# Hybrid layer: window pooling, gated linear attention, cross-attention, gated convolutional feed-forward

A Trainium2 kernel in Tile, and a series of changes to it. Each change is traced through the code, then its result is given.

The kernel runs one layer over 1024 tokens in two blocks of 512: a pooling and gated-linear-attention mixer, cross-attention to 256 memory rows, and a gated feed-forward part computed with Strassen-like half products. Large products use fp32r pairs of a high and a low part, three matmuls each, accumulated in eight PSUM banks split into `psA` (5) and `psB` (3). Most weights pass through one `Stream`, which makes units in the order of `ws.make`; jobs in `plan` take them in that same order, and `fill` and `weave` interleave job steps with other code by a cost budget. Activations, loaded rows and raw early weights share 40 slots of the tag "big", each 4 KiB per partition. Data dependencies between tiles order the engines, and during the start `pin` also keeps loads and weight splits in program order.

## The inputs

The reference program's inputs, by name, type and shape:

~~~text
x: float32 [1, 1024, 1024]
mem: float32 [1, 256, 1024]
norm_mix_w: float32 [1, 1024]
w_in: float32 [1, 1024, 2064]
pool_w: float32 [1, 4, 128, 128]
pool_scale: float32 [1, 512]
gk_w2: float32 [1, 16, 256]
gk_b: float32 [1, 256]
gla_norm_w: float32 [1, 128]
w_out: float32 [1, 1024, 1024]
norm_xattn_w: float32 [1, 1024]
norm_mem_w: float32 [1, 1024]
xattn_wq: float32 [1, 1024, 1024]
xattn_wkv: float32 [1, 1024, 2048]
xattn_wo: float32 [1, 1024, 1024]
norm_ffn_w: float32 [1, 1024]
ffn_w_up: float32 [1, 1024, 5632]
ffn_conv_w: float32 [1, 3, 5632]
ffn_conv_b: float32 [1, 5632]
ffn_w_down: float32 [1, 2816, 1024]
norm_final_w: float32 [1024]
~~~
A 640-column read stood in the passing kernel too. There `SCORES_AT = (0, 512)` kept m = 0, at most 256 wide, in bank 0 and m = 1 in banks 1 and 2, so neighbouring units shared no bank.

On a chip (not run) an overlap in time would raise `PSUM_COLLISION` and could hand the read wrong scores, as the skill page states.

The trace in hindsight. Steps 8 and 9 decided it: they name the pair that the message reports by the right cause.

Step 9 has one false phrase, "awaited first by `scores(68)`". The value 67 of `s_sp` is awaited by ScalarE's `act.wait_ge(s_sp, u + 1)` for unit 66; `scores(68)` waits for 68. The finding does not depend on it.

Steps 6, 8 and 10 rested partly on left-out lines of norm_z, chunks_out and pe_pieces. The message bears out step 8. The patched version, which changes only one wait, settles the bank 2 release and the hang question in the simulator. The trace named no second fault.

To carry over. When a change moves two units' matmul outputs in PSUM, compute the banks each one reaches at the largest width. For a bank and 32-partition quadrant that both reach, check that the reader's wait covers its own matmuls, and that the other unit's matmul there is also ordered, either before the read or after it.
________________
WHAT TO PRODUCE –
Write out every line of the data that holds the word "read".

EXPECTED ANSWER –
A 640-column read stood in the passing kernel too. There `SCORES_AT = (0, 512)` kept m = 0, at most 256 wide, in bank 0 and m = 1 in banks 1 and 2, so neighbouring units shared no bank.
On a chip (not run) an overlap in time would raise `PSUM_COLLISION` and could hand the read wrong scores, as the skill page states.
To carry over. When a change moves two units' matmul outputs in PSUM, compute the banks each one reaches at the largest width. For a bank and 32-partition quadrant that both reach, check that the reader's wait covers its own matmuls, and that the other unit's matmul there is also ordered, either before the read or after it.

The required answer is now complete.